▸ Required work
Could you reproduce the lines below from the one with "act.wait_ge(wm_used, c + 1)" through the one with "mod_T_pe(pe, 0)"? Keep both ends and add nothing.

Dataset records
-*-
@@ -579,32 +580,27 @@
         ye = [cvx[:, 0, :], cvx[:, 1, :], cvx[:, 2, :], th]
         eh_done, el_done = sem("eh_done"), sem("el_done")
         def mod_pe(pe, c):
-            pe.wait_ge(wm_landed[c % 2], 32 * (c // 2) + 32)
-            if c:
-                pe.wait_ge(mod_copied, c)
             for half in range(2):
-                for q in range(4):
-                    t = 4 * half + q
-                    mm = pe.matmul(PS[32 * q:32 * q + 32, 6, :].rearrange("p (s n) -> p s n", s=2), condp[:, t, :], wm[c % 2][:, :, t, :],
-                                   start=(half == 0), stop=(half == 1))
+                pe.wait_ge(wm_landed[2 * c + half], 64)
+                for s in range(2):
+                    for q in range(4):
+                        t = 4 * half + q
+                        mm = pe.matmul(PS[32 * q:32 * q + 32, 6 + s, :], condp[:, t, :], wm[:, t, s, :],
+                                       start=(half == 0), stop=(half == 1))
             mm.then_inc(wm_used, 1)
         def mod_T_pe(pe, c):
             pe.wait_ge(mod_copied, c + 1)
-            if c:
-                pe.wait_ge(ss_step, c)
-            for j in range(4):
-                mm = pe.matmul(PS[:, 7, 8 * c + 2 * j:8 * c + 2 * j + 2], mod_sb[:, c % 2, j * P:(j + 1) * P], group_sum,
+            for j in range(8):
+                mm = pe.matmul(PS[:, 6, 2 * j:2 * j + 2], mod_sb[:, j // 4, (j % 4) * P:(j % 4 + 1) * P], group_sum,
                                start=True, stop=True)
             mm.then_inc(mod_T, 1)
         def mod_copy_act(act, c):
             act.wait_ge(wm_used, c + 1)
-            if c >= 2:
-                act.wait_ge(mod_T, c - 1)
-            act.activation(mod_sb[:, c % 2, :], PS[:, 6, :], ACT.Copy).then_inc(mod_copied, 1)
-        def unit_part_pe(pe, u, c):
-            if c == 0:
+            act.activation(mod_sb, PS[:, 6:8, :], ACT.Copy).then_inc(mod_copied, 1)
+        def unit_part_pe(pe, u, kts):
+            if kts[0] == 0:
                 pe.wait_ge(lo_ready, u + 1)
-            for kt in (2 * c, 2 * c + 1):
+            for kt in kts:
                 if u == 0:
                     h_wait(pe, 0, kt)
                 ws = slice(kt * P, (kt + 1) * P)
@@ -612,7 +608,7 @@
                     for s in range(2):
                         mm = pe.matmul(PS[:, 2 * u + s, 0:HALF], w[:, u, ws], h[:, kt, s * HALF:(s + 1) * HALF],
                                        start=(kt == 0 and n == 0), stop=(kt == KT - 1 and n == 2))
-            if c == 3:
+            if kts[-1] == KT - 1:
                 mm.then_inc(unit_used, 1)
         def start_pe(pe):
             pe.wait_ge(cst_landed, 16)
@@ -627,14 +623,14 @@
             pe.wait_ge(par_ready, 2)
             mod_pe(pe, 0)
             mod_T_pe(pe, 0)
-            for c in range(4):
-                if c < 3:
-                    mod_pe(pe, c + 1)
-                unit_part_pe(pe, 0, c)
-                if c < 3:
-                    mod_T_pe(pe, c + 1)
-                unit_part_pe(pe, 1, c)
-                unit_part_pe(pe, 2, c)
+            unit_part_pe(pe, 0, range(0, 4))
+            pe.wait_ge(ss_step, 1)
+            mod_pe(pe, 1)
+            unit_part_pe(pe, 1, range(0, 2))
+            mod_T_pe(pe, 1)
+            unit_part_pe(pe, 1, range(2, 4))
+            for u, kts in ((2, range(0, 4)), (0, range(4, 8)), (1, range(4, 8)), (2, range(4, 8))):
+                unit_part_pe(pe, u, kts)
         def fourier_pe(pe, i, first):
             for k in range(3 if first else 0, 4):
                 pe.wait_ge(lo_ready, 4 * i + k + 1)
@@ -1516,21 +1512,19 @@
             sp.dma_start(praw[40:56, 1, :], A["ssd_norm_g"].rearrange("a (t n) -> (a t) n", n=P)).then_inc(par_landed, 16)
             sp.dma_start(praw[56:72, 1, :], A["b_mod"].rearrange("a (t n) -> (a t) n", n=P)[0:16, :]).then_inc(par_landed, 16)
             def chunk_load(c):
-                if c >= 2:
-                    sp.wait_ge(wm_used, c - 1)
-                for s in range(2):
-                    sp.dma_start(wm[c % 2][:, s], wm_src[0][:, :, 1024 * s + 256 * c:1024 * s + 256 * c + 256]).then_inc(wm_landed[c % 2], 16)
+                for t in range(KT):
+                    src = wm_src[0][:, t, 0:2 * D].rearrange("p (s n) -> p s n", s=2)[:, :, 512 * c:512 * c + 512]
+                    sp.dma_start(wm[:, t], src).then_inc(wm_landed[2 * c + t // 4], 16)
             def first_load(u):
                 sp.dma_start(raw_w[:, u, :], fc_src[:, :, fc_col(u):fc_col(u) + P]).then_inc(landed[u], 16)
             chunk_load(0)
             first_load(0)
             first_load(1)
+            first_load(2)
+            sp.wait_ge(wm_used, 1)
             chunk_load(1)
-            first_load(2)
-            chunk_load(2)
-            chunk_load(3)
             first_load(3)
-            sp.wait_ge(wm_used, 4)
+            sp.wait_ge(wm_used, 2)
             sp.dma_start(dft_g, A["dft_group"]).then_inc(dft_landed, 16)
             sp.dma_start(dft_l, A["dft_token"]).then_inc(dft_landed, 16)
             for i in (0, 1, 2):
-*-
▸ Solution to the exercise
             act.wait_ge(wm_used, c + 1)
-            if c >= 2:
-                act.wait_ge(mod_T, c - 1)
-            act.activation(mod_sb[:, c % 2, :], PS[:, 6, :], ACT.Copy).then_inc(mod_copied, 1)
-        def unit_part_pe(pe, u, c):
-            if c == 0:
+            act.activation(mod_sb, PS[:, 6:8, :], ACT.Copy).then_inc(mod_copied, 1)
+        def unit_part_pe(pe, u, kts):
+            if kts[0] == 0:
                 pe.wait_ge(lo_ready, u + 1)
-            for kt in (2 * c, 2 * c + 1):
+            for kt in kts:
                 if u == 0:
                     h_wait(pe, 0, kt)
                 ws = slice(kt * P, (kt + 1) * P)
@@ -612,7 +608,7 @@
                     for s in range(2):
                         mm = pe.matmul(PS[:, 2 * u + s, 0:HALF], w[:, u, ws], h[:, kt, s * HALF:(s + 1) * HALF],
                                        start=(kt == 0 and n == 0), stop=(kt == KT - 1 and n == 2))
-            if c == 3:
+            if kts[-1] == KT - 1:
                 mm.then_inc(unit_used, 1)
         def start_pe(pe):
             pe.wait_ge(cst_landed, 16)
@@ -627,14 +623,14 @@
             pe.wait_ge(par_ready, 2)
             mod_pe(pe, 0)
             mod_T_pe(pe, 0)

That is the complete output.